▸ EXERCISE DETAILS
Entries follow. Give back exactly the lines starting at the one containing "RaceCondition: Single-core race (core 0)" and ending at the one containing "Current Instruction I-833", and no other lines.

Entries taken from a collection:
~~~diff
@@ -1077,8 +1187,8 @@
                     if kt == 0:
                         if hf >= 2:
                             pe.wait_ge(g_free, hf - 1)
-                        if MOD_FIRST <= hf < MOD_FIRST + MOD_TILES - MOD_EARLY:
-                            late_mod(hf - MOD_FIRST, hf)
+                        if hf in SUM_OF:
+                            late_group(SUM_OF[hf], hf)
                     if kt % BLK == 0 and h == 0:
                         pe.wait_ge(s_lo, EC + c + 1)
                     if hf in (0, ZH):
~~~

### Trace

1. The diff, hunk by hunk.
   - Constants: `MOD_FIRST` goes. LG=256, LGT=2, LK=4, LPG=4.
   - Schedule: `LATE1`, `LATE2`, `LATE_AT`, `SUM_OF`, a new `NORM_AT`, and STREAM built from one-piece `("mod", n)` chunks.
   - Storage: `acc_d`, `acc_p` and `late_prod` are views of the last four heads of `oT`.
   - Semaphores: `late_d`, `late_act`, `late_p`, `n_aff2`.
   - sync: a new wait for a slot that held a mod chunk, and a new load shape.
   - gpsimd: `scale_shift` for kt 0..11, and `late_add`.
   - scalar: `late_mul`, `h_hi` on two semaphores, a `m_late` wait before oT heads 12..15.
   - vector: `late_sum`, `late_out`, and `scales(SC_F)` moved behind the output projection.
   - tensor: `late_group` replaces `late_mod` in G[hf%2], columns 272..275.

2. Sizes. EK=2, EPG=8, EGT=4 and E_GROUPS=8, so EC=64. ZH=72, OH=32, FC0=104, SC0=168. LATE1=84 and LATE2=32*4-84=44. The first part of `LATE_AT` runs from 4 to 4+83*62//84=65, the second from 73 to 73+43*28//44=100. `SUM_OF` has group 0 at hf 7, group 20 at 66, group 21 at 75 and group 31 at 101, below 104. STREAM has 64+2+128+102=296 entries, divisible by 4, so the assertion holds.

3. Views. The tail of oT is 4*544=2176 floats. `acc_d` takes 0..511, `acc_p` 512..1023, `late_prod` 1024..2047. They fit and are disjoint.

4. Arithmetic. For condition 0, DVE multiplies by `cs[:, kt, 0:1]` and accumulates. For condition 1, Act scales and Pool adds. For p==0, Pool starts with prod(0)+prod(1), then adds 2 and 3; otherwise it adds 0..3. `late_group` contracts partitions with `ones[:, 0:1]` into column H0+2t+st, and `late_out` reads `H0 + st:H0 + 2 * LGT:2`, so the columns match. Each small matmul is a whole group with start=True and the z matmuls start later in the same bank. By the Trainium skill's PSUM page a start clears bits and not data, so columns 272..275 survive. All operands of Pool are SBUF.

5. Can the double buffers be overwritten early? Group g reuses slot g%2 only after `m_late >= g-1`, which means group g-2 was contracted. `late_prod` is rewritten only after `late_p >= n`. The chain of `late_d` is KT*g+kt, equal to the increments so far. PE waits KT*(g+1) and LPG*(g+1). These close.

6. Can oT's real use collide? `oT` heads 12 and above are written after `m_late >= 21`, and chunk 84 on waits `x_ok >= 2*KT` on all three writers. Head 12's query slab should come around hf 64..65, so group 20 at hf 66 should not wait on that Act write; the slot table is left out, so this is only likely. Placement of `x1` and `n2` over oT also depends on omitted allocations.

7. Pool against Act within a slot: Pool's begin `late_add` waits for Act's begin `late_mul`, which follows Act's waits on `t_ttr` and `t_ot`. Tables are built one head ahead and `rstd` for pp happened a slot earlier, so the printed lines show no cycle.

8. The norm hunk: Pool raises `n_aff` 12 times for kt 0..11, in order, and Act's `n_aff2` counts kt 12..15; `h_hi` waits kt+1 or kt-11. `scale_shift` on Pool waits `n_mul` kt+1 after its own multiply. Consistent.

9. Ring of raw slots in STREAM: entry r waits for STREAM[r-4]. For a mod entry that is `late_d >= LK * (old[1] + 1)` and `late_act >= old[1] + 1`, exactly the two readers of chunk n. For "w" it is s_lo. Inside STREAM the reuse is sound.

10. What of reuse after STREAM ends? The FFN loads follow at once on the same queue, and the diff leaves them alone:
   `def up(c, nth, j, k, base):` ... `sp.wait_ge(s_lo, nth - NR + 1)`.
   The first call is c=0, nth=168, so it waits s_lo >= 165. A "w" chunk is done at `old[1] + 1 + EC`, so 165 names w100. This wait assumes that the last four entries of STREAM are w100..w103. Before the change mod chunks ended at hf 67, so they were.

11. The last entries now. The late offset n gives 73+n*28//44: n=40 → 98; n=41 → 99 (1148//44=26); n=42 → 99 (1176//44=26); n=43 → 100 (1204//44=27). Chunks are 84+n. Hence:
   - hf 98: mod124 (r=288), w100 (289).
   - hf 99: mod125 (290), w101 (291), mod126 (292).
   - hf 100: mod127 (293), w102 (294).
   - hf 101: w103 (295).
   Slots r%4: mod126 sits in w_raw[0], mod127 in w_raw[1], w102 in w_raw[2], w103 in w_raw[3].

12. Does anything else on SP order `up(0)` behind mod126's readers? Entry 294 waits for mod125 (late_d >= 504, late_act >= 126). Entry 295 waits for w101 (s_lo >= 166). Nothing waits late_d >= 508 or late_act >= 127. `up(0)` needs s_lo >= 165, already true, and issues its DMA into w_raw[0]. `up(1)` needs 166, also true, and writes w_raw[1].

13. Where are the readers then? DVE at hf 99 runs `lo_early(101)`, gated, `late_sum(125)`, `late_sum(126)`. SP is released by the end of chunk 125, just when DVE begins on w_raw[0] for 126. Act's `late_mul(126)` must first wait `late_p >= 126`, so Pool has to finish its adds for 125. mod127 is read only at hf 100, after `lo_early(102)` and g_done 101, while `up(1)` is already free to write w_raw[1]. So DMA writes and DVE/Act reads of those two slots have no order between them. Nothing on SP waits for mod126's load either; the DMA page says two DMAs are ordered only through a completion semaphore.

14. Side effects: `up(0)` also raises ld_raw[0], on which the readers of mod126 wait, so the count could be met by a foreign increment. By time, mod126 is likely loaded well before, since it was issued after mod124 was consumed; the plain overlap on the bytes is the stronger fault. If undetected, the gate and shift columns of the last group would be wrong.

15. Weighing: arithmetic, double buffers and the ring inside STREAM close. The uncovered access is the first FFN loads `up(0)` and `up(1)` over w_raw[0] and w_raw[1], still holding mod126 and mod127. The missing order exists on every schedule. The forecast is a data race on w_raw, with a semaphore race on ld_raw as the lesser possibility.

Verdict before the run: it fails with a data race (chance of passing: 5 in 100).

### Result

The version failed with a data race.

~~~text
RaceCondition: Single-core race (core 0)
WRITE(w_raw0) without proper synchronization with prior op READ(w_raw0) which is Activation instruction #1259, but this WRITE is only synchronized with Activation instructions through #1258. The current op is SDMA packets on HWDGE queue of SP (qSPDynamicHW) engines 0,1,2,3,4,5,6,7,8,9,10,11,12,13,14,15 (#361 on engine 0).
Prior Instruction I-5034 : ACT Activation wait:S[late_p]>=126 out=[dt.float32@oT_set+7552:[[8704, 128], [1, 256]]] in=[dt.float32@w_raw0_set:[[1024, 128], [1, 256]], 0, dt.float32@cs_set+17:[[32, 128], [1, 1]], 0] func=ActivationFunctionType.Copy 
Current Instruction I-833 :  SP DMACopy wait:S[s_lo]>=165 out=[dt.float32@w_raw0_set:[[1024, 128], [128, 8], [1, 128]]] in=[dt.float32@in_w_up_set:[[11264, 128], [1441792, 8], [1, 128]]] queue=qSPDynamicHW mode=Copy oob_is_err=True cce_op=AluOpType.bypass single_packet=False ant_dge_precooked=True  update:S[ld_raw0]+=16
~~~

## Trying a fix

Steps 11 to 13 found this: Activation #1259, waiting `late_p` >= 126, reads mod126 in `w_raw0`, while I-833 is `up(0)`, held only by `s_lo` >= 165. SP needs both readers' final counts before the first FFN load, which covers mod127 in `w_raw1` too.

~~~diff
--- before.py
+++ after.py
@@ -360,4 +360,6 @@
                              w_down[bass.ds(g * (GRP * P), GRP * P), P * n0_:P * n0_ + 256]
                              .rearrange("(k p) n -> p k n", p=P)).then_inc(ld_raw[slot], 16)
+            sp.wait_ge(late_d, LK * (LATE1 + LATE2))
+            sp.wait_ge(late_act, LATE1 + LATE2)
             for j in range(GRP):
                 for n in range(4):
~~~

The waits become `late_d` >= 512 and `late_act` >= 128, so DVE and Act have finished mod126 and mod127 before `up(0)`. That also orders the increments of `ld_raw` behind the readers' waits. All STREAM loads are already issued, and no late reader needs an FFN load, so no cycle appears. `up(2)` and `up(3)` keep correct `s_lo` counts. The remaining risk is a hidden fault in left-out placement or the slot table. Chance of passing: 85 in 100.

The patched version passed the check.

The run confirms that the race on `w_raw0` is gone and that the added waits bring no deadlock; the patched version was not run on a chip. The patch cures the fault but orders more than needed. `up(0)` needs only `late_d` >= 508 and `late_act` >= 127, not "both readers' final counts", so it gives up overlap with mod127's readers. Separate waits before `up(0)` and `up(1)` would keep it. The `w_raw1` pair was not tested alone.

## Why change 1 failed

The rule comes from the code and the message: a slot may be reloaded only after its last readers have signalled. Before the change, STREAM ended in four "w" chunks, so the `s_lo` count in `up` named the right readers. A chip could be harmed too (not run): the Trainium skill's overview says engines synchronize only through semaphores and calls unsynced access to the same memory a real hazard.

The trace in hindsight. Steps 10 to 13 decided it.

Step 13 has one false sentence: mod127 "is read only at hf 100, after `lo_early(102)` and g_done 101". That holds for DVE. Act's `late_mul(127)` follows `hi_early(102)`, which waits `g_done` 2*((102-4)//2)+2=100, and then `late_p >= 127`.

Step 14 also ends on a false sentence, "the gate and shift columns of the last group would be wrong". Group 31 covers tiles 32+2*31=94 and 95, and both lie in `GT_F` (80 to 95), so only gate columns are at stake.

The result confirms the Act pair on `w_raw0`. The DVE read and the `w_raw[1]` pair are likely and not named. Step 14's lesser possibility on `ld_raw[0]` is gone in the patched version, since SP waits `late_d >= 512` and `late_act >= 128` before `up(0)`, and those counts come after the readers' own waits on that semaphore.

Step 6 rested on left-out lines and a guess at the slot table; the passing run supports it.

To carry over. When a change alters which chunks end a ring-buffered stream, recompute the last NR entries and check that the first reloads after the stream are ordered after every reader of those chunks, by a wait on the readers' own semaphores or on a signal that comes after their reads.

▸ RESPONSE FOR THIS EXERCISE
RaceCondition: Single-core race (core 0)
WRITE(w_raw0) without proper synchronization with prior op READ(w_raw0) which is Activation instruction #1259, but this WRITE is only synchronized with Activation instructions through #1258. The current op is SDMA packets on HWDGE queue of SP (qSPDynamicHW) engines 0,1,2,3,4,5,6,7,8,9,10,11,12,13,14,15 (#361 on engine 0).
Prior Instruction I-5034 : ACT Activation wait:S[late_p]>=126 out=[dt.float32@oT_set+7552:[[8704, 128], [1, 256]]] in=[dt.float32@w_raw0_set:[[1024, 128], [1, 256]], 0, dt.float32@cs_set+17:[[32, 128], [1, 1]], 0] func=ActivationFunctionType.Copy 
Current Instruction I-833 :  SP DMACopy wait:S[s_lo]>=165 out=[dt.float32@w_raw0_set:[[1024, 128], [128, 8], [1, 128]]] in=[dt.float32@in_w_up_set:[[11264, 128], [1441792, 8], [1, 128]]] queue=qSPDynamicHW mode=Copy oob_is_err=True cce_op=AluOpType.bypass single_packet=False ant_dge_precooked=True  update:S[ld_raw0]+=16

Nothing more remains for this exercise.